Problem requirements ::
Within the entries below, every line containing "tenths" is to be copied.

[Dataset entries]
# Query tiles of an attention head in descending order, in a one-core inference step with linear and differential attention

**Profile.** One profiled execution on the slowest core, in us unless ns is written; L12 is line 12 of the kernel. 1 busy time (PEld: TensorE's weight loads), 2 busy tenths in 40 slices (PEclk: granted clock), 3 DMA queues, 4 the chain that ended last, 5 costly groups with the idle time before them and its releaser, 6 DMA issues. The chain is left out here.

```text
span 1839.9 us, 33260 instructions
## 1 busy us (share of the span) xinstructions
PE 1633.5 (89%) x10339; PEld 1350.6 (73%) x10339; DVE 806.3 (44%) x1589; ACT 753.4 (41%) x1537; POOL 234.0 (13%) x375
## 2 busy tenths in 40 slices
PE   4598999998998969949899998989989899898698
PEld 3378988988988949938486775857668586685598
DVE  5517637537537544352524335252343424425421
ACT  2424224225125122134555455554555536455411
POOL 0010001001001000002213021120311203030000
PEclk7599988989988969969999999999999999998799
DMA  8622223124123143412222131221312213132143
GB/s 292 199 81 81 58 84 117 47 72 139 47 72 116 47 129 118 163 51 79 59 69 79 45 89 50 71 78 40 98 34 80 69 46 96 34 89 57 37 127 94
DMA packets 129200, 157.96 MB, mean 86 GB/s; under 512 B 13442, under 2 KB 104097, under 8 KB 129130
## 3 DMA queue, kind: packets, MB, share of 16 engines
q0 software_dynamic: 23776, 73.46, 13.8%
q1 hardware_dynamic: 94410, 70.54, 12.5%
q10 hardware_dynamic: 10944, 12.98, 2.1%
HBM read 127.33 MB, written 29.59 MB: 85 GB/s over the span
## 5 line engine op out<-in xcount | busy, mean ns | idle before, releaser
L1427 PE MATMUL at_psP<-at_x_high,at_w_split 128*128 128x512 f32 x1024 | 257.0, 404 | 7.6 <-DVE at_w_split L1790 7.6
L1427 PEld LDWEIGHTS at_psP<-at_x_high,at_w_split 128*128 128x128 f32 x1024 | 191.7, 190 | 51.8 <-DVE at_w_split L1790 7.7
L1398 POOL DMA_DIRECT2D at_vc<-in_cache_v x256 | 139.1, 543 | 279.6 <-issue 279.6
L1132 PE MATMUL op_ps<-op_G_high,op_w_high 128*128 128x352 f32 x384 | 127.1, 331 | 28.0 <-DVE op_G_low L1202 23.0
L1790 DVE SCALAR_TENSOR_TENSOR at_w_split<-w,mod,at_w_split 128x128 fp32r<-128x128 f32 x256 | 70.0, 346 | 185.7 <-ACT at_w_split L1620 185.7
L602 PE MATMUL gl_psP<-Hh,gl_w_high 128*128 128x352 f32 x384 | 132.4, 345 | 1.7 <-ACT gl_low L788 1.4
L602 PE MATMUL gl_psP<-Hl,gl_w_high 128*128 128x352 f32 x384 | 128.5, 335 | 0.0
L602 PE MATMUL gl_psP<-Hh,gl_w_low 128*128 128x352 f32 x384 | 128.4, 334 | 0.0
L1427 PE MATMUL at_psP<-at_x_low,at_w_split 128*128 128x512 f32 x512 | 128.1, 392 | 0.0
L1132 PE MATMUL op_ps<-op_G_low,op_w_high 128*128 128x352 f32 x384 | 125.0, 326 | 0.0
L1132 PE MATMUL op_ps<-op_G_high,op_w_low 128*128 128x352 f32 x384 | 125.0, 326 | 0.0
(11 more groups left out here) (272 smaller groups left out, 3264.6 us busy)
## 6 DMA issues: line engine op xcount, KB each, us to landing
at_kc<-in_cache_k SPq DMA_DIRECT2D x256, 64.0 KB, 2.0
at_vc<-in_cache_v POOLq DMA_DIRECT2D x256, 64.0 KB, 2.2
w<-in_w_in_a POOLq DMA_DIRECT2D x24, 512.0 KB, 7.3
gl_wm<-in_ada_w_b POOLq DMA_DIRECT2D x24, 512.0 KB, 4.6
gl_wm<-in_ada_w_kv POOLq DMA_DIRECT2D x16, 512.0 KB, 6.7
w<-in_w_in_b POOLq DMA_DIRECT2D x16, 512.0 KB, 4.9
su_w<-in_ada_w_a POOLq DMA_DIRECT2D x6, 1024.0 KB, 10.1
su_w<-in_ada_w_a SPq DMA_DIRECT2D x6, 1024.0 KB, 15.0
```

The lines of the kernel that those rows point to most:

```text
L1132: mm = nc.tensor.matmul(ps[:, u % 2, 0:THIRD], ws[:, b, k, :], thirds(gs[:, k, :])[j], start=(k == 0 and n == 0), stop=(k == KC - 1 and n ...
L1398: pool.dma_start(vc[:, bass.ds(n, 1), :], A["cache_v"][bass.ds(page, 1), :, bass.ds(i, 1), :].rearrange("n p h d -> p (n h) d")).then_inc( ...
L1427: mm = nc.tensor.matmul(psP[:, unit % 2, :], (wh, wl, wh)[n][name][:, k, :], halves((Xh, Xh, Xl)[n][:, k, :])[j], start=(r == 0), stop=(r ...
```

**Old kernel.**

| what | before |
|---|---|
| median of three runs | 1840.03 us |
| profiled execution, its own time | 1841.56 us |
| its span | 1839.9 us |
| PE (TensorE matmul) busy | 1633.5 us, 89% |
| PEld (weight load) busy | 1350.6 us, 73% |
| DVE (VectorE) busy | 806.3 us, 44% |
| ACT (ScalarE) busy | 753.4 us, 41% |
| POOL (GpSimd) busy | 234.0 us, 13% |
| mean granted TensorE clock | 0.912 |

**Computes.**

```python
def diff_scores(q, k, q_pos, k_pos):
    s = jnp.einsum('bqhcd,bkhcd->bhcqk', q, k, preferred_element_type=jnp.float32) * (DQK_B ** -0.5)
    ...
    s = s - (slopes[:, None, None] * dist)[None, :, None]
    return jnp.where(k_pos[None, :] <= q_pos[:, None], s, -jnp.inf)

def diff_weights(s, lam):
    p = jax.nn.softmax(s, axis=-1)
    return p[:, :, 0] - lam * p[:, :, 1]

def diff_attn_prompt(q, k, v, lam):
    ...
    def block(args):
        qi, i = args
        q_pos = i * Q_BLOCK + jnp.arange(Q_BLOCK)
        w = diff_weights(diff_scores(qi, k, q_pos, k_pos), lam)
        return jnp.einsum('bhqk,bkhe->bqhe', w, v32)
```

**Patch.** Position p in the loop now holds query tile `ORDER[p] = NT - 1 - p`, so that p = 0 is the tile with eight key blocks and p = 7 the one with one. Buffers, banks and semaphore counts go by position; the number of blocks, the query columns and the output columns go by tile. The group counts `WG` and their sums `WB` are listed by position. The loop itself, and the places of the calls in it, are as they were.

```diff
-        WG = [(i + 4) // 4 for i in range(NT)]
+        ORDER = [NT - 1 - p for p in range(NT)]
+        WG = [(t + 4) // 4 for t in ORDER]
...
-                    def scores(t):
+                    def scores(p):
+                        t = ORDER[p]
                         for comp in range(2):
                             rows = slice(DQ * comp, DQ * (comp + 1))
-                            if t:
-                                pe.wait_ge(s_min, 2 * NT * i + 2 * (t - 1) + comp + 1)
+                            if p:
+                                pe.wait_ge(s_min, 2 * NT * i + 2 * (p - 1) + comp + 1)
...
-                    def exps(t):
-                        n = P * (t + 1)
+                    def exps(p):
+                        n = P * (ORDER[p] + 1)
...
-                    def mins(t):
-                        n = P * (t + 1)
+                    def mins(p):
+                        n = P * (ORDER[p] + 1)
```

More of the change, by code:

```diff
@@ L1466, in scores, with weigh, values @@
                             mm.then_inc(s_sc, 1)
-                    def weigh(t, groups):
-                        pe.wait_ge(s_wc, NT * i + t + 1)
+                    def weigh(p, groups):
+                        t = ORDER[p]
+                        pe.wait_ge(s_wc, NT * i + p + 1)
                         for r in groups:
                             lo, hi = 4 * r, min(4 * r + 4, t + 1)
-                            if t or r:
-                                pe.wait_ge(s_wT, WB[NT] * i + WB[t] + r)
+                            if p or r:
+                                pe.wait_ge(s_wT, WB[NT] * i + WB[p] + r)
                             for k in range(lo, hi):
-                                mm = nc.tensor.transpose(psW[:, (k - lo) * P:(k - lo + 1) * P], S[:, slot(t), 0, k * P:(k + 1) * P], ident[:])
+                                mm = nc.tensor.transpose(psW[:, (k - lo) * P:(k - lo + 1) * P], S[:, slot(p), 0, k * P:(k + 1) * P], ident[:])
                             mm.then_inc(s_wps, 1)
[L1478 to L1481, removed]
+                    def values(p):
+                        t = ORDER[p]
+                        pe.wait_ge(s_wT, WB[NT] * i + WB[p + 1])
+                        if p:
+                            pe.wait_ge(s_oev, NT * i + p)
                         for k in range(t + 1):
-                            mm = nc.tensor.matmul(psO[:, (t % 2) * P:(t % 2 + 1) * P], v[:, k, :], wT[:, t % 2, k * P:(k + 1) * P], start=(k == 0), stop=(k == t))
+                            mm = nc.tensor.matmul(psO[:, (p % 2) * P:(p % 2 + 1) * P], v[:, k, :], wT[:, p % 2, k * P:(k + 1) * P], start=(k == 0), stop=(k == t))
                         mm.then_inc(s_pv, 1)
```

Exercise result ::
**Profile.** One profiled execution on the slowest core, in us unless ns is written; L12 is line 12 of the kernel. 1 busy time (PEld: TensorE's weight loads), 2 busy tenths in 40 slices (PEclk: granted clock), 3 DMA queues, 4 the chain that ended last, 5 costly groups with the idle time before them and its releaser, 6 DMA issues. The chain is left out here.
## 2 busy tenths in 40 slices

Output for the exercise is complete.